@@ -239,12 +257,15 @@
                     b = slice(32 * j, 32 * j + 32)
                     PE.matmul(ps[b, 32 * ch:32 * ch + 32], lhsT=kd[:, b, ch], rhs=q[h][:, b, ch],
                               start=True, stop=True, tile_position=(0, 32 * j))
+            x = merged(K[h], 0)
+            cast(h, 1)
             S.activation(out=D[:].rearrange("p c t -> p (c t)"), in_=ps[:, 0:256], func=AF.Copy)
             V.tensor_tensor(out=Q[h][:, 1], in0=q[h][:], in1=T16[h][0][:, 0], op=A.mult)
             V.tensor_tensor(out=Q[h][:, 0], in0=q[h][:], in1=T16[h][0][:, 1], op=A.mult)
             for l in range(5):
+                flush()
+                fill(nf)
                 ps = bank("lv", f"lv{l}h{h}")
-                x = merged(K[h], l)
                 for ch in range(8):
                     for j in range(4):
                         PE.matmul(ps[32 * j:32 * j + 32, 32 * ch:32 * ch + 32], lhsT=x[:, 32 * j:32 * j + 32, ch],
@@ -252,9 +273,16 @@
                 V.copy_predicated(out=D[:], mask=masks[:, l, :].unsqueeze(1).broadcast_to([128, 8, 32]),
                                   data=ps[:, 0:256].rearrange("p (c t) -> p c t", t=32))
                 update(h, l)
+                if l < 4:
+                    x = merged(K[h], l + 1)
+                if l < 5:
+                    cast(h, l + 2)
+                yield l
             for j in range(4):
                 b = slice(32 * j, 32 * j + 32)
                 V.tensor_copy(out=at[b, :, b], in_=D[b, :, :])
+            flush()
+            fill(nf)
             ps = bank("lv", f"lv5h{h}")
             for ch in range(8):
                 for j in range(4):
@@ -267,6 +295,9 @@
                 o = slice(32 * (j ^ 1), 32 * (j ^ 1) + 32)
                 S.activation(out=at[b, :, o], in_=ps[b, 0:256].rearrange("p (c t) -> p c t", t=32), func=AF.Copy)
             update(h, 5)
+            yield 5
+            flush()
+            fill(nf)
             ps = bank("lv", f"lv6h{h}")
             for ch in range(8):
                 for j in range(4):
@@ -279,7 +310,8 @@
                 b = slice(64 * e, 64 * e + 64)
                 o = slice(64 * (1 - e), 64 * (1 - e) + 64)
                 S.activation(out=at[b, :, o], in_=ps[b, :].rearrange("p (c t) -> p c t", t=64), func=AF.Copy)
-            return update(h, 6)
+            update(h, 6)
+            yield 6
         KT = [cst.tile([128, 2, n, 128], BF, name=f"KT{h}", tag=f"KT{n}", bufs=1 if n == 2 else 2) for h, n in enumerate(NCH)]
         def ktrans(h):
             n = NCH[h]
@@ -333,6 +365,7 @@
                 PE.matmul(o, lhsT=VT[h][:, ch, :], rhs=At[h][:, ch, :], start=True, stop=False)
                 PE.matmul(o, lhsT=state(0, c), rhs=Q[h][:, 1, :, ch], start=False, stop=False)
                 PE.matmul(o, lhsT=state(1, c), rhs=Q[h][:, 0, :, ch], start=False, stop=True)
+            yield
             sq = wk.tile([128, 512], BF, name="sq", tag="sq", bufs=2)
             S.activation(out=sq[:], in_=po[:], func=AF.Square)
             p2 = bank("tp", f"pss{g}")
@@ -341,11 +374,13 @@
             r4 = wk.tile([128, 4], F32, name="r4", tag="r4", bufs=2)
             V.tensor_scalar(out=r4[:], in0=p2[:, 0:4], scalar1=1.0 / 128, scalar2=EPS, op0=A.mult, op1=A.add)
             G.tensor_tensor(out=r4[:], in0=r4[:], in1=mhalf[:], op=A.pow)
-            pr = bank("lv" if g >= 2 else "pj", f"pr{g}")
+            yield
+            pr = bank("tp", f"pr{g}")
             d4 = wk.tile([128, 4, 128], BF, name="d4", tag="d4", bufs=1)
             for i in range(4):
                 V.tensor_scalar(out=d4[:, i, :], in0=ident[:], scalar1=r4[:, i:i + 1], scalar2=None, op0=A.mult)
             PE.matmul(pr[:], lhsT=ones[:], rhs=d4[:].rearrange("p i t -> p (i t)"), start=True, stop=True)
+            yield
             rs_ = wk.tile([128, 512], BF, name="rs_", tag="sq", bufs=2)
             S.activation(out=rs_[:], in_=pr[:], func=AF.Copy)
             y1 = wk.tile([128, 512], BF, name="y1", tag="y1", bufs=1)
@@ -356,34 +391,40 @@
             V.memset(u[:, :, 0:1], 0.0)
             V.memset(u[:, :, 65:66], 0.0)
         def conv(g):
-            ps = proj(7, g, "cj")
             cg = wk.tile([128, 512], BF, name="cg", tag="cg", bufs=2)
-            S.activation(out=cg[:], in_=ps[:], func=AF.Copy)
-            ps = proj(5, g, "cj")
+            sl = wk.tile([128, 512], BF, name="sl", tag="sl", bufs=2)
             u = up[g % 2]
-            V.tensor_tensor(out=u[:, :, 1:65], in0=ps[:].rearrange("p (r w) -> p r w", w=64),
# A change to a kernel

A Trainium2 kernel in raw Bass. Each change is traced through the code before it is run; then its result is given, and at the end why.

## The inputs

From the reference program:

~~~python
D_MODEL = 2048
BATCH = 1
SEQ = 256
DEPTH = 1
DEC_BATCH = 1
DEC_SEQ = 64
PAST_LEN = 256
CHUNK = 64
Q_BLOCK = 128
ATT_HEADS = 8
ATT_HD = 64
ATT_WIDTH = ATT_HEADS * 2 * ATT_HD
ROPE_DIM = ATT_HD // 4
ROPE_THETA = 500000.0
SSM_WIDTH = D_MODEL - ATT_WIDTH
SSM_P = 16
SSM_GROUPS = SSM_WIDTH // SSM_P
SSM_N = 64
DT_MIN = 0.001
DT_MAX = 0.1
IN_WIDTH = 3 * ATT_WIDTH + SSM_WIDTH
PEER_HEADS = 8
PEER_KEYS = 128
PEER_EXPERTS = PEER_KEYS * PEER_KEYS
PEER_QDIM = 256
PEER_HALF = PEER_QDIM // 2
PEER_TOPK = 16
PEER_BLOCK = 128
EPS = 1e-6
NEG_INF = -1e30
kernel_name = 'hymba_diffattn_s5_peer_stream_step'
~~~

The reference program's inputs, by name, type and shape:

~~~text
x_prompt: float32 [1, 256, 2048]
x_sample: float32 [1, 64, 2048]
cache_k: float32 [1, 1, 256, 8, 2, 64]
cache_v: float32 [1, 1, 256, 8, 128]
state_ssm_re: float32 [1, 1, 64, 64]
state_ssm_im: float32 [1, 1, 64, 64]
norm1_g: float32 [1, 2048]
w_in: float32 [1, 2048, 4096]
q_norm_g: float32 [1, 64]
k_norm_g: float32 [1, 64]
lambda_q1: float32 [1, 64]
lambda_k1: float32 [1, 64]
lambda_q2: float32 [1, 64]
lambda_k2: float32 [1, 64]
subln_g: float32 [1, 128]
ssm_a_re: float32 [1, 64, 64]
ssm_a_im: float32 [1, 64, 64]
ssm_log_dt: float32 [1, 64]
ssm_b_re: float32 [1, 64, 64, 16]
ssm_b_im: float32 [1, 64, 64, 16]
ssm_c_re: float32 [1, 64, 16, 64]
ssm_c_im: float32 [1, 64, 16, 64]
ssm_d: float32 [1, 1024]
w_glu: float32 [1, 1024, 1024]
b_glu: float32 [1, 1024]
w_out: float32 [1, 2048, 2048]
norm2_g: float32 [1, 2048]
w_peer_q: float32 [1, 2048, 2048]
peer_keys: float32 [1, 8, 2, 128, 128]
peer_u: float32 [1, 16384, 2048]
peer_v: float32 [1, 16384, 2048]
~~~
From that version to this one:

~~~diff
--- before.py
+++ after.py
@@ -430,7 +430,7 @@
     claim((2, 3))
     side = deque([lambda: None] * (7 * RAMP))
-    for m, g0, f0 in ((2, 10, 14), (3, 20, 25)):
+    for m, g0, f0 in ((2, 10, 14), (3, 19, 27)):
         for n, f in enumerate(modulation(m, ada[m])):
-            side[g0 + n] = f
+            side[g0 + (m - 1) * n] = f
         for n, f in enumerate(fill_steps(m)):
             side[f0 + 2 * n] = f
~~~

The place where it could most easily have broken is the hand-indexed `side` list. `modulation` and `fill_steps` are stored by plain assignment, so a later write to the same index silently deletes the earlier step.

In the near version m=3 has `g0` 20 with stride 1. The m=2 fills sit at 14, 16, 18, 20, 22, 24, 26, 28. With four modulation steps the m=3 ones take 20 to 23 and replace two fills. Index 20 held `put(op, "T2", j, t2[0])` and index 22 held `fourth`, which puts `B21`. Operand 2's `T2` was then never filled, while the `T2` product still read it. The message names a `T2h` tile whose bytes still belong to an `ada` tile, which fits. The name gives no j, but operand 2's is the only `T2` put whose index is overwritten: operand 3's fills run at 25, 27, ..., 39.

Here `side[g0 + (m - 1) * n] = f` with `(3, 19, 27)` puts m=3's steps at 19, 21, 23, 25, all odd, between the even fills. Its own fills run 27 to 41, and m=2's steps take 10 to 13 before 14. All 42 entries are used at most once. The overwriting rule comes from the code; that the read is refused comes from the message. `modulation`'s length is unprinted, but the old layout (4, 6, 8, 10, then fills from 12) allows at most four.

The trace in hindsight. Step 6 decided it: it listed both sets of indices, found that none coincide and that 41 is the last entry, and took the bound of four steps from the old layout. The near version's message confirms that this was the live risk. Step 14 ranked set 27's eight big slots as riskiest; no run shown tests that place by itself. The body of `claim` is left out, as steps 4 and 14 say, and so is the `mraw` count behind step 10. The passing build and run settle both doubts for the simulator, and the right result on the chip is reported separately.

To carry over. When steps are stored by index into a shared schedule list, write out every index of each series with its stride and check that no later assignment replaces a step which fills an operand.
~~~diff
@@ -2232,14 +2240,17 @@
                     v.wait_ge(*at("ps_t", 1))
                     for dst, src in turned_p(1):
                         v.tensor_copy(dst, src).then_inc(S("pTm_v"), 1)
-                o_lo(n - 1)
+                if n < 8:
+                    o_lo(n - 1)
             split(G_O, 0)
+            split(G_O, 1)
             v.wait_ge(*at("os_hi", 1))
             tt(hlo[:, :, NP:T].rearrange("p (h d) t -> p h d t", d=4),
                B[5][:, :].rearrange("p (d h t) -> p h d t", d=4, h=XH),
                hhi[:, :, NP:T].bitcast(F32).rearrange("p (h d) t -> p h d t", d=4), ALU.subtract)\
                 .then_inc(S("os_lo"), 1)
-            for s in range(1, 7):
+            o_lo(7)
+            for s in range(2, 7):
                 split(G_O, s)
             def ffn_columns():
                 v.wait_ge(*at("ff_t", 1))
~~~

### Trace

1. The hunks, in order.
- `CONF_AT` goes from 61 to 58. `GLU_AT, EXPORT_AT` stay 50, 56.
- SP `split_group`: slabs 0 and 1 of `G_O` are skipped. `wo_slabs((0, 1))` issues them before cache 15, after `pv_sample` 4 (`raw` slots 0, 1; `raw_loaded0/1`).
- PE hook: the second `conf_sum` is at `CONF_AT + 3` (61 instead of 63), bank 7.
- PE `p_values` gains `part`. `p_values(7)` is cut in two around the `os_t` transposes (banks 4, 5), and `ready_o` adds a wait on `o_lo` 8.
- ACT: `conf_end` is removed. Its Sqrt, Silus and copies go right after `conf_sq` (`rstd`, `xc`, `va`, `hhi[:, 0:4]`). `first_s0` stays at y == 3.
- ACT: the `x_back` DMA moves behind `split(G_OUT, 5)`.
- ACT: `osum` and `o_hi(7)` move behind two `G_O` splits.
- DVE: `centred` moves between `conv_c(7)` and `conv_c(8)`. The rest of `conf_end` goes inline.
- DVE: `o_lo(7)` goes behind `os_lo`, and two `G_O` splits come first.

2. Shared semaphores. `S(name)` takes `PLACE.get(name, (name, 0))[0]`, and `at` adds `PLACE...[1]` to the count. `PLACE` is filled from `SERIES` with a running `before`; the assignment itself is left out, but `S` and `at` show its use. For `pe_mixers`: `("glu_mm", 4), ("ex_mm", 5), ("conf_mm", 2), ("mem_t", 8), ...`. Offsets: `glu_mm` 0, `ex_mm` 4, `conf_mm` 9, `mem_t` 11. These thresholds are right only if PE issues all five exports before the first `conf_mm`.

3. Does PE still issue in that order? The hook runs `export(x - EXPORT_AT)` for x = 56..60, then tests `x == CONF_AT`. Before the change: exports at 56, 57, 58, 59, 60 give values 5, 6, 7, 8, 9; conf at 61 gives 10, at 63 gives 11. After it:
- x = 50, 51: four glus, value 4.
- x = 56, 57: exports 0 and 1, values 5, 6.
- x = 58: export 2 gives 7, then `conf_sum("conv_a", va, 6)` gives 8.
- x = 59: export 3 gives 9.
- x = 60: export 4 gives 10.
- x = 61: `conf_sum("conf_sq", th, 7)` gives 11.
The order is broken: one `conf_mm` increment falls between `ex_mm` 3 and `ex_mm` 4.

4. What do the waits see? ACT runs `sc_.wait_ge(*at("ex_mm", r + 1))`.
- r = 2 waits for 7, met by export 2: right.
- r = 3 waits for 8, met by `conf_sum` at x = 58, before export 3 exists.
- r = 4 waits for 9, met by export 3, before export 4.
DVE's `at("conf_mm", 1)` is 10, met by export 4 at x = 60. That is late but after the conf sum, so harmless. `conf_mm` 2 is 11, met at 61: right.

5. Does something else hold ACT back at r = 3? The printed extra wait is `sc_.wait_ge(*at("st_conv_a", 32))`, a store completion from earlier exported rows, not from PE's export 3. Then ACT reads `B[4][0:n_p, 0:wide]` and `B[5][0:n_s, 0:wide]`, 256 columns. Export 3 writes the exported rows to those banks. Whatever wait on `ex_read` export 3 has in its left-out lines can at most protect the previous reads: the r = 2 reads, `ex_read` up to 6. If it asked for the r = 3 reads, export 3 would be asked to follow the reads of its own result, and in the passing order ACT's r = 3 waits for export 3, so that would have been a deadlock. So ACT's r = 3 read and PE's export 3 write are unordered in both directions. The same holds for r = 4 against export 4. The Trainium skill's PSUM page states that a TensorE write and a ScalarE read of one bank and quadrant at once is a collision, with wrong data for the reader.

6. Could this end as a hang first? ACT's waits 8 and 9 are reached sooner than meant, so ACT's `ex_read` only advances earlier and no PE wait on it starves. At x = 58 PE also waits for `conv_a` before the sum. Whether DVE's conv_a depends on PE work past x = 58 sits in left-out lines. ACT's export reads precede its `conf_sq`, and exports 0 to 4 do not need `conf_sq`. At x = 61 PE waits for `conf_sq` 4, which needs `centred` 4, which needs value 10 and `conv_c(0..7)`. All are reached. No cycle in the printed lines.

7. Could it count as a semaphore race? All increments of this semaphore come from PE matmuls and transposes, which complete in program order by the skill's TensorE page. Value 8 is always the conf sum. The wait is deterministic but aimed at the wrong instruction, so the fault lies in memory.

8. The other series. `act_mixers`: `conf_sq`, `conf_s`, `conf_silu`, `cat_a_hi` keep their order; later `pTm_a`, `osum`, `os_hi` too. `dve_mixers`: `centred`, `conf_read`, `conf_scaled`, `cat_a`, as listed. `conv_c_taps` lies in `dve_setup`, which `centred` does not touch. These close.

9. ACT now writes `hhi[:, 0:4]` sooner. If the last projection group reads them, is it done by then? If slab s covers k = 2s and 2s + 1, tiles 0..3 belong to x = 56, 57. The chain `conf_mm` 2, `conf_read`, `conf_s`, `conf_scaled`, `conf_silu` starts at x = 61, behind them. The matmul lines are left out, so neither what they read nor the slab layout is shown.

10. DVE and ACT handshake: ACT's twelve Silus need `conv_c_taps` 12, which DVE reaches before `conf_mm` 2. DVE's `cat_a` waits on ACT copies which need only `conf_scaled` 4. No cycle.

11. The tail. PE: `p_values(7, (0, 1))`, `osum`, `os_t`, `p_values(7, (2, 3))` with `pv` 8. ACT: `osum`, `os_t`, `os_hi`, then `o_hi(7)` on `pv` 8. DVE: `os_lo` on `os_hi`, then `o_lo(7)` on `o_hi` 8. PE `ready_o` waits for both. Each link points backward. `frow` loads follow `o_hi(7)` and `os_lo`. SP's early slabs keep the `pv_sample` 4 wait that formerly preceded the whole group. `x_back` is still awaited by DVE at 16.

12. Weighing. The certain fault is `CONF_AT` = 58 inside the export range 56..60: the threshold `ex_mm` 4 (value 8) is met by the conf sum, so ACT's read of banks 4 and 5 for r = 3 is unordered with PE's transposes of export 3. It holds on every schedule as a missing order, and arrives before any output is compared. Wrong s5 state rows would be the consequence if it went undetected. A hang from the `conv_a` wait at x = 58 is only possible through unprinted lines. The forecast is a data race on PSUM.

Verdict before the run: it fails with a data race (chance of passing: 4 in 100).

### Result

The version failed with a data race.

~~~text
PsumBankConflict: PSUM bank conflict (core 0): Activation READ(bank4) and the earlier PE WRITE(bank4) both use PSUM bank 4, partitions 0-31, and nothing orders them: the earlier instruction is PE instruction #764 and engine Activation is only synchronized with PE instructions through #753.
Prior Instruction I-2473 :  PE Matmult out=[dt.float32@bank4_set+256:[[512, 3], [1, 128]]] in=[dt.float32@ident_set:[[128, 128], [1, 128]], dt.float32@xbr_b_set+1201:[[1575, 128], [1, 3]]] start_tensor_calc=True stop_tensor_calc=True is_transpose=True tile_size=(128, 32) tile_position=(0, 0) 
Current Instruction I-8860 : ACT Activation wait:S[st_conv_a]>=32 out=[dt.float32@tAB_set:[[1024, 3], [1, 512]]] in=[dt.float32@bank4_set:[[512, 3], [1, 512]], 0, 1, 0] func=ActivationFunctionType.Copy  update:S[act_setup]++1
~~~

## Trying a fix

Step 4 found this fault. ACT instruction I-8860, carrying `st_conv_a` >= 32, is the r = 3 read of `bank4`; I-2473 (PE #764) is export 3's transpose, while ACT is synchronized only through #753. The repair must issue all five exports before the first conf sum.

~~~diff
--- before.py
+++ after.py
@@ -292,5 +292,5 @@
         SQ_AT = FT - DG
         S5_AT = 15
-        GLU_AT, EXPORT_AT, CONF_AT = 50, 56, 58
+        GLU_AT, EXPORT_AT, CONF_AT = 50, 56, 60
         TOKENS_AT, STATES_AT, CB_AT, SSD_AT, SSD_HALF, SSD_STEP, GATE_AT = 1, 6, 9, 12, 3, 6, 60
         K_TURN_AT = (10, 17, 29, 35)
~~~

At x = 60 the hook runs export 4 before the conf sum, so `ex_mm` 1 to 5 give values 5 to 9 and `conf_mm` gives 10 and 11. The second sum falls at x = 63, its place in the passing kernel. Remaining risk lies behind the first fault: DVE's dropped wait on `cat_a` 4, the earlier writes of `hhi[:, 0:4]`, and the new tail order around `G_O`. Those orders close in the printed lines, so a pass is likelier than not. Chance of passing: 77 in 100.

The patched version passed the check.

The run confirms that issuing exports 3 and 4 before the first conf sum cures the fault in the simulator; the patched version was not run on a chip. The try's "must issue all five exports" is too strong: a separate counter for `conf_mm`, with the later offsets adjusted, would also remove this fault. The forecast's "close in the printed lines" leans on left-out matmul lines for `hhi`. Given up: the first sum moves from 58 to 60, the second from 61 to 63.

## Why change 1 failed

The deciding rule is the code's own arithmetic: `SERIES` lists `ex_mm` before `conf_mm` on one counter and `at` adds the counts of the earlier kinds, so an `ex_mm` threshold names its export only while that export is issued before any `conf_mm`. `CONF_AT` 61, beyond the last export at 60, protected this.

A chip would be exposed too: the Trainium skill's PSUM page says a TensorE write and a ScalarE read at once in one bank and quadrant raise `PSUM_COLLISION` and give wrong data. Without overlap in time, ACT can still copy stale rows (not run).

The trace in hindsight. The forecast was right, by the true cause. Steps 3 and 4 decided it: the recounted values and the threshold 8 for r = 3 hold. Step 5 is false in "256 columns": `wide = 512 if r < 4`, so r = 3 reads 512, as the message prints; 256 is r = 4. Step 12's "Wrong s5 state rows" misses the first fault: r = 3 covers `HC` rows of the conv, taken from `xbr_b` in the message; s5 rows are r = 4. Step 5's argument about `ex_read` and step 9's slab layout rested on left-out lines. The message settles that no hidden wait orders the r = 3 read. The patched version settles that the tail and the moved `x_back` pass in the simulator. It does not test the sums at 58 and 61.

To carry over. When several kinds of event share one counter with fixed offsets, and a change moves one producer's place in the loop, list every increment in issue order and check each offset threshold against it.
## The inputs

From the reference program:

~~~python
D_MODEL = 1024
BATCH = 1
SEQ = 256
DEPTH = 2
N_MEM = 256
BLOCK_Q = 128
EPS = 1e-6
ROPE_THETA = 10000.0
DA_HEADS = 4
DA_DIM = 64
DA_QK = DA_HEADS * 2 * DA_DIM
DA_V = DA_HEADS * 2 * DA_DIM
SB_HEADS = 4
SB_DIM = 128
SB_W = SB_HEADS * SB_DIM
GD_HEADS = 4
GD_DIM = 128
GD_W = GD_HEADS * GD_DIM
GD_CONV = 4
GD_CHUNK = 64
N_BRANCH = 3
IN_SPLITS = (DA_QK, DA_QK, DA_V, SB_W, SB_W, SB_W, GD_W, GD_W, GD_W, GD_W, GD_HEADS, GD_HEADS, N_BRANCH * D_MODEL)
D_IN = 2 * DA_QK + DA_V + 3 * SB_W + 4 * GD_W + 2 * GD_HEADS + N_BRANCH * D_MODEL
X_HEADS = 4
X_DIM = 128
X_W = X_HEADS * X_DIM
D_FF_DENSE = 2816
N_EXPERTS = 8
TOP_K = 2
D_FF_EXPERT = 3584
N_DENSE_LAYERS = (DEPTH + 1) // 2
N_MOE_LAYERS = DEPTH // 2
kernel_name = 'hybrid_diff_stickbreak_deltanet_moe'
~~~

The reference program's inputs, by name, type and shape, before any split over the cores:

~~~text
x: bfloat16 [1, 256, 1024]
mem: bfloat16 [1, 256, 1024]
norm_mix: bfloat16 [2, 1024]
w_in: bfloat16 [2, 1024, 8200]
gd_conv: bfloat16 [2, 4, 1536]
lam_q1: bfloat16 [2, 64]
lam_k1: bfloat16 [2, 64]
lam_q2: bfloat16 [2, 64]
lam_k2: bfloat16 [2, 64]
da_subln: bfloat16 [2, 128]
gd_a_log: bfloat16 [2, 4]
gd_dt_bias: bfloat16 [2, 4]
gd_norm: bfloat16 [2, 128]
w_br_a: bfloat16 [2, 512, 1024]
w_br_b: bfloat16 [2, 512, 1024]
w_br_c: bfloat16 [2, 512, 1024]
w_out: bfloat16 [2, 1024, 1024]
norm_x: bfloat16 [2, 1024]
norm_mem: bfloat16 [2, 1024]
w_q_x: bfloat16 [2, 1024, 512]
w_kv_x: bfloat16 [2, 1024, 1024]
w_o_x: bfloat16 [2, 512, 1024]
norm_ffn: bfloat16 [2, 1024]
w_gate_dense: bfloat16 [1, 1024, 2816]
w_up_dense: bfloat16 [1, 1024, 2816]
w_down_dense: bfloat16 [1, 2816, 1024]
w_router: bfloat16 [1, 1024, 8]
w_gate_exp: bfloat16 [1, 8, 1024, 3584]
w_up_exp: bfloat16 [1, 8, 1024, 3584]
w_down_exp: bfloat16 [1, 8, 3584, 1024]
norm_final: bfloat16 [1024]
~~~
========================================================================
▶ _Exercise_: Looking at the listing above, how many of its lines contain the string "Silus"? Give the number alone.

▶ _Result of the exercise_: 2